DATA TO PROCESS section start

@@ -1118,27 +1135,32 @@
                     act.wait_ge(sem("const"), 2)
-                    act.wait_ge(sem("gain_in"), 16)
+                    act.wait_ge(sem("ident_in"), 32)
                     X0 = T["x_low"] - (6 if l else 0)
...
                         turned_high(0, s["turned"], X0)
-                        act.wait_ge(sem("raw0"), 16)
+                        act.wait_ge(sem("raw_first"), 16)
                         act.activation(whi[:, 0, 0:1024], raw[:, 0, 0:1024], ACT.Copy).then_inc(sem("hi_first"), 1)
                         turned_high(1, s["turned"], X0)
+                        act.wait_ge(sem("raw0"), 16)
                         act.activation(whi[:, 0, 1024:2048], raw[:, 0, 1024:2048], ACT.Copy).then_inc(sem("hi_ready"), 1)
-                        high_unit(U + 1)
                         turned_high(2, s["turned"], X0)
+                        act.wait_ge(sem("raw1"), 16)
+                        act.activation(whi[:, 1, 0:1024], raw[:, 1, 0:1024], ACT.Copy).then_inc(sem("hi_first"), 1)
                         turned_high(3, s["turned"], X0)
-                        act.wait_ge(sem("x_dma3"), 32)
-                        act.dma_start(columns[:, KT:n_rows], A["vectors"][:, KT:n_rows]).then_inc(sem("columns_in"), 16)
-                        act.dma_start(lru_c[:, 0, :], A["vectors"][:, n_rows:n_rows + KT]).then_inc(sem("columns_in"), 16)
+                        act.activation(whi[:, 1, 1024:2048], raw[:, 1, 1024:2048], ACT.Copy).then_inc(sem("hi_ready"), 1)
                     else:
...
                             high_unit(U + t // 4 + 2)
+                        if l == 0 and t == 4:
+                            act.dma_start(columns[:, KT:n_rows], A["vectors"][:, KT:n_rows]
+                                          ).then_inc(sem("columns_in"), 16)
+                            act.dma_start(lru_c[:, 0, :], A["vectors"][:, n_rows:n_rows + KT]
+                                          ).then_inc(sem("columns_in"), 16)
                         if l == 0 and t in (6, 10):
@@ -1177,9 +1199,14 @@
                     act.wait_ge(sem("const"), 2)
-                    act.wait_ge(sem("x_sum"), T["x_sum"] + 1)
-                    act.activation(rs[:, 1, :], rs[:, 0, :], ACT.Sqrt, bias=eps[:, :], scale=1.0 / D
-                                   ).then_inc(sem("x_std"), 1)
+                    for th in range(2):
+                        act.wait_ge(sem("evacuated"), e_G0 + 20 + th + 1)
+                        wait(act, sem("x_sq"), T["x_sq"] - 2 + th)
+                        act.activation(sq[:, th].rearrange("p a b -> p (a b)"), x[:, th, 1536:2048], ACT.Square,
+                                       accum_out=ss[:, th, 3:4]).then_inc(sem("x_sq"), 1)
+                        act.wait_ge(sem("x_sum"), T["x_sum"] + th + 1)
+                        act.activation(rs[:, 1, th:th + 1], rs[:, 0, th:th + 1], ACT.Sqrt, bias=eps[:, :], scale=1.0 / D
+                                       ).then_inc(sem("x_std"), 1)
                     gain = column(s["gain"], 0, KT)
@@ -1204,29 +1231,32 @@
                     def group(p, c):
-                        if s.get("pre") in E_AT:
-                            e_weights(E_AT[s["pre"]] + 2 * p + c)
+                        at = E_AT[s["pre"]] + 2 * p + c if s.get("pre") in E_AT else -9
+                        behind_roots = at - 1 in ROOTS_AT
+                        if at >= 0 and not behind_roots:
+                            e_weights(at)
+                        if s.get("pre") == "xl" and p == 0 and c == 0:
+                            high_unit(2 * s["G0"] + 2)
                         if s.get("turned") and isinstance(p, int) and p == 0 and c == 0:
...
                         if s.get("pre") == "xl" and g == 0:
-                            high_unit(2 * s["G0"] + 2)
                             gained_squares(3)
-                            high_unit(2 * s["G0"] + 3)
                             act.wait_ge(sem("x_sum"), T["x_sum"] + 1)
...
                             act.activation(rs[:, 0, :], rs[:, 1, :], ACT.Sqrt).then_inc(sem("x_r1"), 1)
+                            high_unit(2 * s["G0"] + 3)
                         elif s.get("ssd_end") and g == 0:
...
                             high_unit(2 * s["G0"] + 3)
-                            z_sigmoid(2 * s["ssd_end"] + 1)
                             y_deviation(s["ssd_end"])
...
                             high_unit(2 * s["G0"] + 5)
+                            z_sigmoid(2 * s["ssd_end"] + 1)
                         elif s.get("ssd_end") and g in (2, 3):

DATA TO PROCESS section end
DATA TO PROCESS section start

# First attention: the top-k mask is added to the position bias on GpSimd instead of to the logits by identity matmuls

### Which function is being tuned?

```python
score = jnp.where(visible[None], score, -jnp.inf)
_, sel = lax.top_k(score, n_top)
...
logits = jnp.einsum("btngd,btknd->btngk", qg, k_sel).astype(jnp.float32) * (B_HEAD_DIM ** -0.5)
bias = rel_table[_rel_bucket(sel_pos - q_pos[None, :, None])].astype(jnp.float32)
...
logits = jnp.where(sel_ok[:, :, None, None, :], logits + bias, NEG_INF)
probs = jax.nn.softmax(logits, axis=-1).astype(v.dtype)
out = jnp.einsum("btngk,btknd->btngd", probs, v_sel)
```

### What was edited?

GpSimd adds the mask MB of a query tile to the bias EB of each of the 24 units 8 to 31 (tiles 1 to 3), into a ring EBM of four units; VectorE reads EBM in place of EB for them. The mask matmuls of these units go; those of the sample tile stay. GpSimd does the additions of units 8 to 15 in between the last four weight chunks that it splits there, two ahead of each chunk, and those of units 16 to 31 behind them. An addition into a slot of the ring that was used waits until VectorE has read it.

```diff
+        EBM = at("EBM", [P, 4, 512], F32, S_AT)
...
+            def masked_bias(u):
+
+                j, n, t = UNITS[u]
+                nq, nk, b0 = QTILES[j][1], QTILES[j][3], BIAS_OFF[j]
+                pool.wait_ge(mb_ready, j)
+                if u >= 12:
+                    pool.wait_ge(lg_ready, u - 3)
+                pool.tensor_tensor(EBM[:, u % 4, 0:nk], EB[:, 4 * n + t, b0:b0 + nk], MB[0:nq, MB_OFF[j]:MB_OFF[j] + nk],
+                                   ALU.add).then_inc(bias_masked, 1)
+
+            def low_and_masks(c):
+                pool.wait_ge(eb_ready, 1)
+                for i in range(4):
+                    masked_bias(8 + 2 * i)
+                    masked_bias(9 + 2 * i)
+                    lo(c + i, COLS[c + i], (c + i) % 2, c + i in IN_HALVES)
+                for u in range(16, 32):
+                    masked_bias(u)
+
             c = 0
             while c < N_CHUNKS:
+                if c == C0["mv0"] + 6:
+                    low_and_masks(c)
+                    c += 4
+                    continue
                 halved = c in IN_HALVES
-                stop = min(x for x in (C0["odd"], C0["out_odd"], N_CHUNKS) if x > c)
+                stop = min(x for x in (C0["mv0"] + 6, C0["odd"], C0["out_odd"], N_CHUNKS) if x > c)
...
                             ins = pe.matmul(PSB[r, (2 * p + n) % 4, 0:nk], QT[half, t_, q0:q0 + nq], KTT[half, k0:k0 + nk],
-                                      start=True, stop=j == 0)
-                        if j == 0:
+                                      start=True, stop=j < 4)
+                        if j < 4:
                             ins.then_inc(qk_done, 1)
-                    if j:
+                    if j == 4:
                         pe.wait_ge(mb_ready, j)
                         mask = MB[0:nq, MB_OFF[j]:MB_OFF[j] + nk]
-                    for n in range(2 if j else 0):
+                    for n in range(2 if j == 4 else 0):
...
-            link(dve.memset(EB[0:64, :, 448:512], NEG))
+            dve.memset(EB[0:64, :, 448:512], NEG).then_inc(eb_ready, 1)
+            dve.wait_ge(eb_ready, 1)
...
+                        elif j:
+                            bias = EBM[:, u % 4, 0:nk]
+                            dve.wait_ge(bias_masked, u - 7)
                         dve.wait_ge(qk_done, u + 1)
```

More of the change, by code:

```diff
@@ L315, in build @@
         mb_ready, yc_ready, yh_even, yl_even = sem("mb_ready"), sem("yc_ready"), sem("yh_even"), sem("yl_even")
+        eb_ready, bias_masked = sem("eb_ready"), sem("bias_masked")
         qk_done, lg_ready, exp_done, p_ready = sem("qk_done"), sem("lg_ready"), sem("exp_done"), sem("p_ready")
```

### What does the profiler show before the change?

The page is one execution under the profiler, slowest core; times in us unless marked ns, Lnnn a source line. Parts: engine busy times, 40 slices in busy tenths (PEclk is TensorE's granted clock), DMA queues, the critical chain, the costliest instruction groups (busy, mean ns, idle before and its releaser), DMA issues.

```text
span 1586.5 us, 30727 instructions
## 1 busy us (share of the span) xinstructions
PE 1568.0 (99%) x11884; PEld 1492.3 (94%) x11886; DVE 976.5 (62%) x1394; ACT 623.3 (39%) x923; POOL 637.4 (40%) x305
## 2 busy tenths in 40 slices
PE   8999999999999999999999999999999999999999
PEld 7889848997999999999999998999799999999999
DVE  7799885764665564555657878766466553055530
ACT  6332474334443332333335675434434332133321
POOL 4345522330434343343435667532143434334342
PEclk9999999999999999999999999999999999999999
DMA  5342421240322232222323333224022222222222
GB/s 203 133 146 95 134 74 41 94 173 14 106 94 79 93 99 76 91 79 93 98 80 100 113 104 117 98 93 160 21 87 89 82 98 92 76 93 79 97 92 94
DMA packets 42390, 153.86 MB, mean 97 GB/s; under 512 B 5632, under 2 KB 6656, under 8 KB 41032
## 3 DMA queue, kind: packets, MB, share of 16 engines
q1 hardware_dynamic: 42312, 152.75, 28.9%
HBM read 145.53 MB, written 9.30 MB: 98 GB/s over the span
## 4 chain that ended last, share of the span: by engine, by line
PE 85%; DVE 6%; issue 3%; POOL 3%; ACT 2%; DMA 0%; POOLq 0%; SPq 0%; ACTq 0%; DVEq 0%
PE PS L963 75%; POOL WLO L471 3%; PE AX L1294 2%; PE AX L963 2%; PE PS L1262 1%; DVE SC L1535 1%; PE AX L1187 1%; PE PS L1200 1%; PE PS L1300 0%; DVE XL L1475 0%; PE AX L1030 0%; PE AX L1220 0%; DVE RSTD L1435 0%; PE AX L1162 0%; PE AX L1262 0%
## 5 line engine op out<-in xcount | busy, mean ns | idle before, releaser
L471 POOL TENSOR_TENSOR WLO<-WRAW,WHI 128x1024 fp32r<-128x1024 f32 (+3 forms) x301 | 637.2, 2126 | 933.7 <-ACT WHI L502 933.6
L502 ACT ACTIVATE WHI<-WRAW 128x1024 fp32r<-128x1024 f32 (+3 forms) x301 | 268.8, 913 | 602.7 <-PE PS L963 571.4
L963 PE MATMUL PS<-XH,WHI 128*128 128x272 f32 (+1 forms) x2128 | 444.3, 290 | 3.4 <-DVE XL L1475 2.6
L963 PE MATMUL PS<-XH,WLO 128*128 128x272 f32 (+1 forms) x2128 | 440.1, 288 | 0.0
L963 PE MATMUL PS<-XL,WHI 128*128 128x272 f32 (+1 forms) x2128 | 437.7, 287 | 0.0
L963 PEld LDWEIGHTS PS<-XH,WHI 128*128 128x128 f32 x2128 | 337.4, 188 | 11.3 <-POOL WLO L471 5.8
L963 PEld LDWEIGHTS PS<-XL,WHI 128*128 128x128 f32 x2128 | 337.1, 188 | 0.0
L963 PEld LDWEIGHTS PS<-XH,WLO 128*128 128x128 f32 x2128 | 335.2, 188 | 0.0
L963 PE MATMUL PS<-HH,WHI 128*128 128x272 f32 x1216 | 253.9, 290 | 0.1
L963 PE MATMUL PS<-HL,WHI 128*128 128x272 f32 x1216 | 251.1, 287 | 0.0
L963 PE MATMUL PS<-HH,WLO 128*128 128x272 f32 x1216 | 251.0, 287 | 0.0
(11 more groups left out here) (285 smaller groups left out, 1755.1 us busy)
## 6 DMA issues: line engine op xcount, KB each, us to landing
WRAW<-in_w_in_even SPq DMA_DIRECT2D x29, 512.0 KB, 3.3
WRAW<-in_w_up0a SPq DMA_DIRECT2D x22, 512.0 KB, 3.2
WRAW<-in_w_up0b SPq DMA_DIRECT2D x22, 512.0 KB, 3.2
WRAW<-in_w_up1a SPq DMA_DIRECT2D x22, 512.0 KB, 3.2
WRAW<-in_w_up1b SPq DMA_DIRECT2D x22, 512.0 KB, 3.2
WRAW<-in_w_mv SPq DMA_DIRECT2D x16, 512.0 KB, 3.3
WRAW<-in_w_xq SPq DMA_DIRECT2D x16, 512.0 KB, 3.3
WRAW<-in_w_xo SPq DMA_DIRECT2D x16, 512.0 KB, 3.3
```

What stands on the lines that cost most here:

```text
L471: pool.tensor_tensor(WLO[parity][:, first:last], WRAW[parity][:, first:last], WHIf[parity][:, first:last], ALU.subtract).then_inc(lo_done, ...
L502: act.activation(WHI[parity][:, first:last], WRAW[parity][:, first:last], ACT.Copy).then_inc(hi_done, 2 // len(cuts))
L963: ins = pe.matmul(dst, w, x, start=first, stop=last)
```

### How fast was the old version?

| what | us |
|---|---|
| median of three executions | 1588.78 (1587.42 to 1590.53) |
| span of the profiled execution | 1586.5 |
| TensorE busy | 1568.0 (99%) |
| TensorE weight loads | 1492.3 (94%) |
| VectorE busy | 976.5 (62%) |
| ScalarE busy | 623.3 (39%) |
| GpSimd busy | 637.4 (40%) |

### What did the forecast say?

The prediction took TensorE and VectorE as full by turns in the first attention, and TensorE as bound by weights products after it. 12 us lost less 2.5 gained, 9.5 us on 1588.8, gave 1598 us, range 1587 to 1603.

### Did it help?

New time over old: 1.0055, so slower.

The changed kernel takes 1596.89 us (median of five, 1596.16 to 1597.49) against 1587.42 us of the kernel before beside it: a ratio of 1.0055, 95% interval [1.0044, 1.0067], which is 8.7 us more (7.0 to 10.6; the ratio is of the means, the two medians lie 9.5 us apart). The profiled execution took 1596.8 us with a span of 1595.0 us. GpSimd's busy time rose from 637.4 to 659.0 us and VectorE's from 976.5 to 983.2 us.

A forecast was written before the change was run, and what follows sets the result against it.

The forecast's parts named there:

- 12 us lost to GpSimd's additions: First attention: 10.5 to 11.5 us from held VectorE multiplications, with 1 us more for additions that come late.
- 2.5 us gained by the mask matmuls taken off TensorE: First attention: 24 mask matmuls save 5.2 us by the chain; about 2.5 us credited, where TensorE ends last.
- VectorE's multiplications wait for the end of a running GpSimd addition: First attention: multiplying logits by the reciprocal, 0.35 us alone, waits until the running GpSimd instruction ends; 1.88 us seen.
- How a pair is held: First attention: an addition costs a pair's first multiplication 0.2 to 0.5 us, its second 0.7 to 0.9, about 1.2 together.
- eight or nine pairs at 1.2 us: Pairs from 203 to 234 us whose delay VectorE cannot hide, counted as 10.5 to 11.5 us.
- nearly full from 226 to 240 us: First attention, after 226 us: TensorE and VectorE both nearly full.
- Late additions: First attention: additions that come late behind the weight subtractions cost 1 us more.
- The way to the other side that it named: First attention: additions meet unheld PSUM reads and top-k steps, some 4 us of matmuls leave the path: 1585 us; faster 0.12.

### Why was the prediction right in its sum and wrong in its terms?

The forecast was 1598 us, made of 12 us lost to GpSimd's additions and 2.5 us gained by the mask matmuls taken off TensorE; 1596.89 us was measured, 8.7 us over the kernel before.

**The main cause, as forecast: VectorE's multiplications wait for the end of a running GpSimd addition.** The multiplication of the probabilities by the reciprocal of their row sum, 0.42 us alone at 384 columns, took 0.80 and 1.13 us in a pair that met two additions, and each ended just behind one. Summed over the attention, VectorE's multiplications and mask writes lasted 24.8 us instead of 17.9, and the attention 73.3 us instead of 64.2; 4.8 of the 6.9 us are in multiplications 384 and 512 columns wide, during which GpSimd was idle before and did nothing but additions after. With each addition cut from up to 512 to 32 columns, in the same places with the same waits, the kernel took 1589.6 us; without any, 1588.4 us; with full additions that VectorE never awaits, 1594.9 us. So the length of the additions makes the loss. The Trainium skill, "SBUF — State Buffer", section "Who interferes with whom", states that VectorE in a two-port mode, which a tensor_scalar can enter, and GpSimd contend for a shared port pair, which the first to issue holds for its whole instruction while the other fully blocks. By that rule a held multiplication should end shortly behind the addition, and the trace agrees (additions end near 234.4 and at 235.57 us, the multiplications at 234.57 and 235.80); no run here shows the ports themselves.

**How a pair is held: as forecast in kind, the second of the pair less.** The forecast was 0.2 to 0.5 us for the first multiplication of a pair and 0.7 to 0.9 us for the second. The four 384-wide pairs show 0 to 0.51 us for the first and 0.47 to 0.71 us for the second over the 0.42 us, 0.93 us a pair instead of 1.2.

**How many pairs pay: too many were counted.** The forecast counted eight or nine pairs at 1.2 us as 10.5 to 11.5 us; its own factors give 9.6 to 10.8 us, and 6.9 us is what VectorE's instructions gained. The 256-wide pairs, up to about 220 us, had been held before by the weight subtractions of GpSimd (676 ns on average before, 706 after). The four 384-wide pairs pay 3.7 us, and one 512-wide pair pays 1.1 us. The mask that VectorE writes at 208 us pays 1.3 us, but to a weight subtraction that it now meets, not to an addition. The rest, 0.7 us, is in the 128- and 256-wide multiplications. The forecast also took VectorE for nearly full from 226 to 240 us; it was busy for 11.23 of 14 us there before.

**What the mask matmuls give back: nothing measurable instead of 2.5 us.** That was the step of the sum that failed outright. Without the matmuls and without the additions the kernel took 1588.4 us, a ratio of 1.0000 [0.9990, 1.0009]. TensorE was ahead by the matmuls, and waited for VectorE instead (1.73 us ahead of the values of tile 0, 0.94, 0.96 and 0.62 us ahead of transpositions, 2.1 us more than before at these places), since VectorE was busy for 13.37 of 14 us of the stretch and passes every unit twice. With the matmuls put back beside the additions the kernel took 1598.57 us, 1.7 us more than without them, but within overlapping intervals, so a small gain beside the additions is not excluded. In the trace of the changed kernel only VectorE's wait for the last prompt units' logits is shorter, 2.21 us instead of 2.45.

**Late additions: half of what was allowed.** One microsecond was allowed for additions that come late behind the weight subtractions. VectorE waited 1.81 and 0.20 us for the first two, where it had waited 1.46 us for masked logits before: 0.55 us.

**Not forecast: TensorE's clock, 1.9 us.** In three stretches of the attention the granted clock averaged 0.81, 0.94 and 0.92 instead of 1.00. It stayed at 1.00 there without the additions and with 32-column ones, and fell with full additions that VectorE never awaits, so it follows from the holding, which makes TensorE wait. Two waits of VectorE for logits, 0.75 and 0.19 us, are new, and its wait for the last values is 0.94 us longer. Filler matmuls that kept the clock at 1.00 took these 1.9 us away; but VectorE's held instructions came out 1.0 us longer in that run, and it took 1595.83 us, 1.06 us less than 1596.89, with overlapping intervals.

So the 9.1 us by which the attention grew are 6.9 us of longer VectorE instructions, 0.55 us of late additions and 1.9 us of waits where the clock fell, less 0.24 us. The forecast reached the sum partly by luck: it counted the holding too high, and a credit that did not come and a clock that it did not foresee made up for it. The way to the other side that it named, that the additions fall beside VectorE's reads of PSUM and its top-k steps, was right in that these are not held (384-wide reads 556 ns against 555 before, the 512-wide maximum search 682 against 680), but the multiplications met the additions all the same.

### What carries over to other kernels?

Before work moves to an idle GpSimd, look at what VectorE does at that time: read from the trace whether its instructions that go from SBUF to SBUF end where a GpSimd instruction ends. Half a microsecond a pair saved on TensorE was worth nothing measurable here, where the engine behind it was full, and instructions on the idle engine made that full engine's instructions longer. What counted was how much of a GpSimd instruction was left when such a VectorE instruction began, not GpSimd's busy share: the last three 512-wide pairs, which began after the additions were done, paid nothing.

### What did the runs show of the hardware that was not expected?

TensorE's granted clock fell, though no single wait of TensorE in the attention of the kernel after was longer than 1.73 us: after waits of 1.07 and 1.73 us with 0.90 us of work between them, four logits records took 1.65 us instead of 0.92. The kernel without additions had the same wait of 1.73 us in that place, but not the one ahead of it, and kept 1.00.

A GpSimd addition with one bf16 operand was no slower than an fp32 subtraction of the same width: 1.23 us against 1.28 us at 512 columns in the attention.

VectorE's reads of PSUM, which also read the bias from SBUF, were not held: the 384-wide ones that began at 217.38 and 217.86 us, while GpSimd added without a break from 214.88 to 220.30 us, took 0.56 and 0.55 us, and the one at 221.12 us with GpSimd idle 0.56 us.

DATA TO PROCESS section end

**DIRECTIONS:**
Report every line from the listing above where the string "tenths" can be found.

**EXERCISE ANSWER:**
The page is one execution under the profiler, slowest core; times in us unless marked ns, Lnnn a source line. Parts: engine busy times, 40 slices in busy tenths (PEclk is TensorE's granted clock), DMA queues, the critical chain, the costliest instruction groups (busy, mean ns, idle before and its releaser), DMA issues.
## 2 busy tenths in 40 slices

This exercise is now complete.